■ What is being asked
Determine the number of lines in the data that contain "spreads". Answer with that number only.

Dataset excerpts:
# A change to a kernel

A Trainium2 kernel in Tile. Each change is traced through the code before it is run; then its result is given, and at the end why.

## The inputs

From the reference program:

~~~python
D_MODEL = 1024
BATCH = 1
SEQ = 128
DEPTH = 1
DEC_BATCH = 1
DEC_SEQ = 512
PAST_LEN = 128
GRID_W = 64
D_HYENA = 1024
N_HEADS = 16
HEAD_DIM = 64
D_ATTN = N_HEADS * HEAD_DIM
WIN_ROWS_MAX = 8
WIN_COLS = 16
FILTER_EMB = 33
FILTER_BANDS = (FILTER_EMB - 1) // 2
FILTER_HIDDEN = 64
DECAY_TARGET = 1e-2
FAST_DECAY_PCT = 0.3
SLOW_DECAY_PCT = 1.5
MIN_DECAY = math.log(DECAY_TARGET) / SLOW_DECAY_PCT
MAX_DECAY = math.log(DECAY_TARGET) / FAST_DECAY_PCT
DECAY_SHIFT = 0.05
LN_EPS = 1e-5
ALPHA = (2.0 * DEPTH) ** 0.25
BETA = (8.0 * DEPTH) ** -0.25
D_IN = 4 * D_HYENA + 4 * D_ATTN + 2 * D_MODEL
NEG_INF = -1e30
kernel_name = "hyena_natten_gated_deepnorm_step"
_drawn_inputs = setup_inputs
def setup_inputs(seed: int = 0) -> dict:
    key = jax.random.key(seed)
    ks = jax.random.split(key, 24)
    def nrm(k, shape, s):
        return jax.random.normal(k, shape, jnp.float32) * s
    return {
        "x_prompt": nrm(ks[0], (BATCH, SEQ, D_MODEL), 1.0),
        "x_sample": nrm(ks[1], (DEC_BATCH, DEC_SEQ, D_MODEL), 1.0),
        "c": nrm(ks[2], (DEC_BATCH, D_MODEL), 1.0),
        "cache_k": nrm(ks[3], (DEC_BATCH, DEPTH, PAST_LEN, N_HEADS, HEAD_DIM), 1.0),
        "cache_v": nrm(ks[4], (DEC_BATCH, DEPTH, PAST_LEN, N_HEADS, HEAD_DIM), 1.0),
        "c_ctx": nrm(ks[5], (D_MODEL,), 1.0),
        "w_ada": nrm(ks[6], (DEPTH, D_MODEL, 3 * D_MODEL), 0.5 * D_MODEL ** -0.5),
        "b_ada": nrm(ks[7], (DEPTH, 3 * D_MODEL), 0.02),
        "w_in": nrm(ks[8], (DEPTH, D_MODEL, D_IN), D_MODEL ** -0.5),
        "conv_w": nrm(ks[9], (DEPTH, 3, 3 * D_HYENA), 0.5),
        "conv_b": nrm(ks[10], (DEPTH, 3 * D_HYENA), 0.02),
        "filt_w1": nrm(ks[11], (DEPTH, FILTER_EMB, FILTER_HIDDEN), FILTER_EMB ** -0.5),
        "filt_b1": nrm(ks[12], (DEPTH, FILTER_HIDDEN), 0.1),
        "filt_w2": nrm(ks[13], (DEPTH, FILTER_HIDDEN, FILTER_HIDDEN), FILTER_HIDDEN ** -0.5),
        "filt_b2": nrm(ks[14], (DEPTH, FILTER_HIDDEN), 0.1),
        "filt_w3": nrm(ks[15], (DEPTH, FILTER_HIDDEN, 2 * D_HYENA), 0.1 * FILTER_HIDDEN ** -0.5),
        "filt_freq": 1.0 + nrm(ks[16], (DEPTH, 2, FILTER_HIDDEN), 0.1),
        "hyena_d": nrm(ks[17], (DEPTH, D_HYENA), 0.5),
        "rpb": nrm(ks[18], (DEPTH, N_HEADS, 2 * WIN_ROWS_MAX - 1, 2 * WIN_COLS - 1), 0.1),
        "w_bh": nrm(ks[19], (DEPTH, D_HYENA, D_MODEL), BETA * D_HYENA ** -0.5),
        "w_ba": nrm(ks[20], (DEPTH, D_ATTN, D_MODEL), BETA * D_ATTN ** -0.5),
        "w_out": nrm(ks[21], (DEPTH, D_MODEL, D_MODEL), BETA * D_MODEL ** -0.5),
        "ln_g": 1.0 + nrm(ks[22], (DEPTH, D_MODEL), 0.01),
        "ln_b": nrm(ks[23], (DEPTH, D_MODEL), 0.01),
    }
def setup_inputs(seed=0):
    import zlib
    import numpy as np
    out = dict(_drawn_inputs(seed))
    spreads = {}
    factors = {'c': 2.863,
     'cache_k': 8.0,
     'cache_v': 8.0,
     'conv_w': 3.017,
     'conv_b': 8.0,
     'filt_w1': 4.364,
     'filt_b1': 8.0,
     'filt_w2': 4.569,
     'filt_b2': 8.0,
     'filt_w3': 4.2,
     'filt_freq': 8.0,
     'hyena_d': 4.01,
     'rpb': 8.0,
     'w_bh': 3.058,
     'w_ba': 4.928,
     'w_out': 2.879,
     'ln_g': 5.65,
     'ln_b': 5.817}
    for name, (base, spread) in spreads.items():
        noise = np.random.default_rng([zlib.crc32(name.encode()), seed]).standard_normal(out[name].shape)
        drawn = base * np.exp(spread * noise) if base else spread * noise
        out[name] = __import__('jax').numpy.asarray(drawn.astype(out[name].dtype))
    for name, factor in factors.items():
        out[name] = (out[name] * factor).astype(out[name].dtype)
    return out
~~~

■ Result of this task
2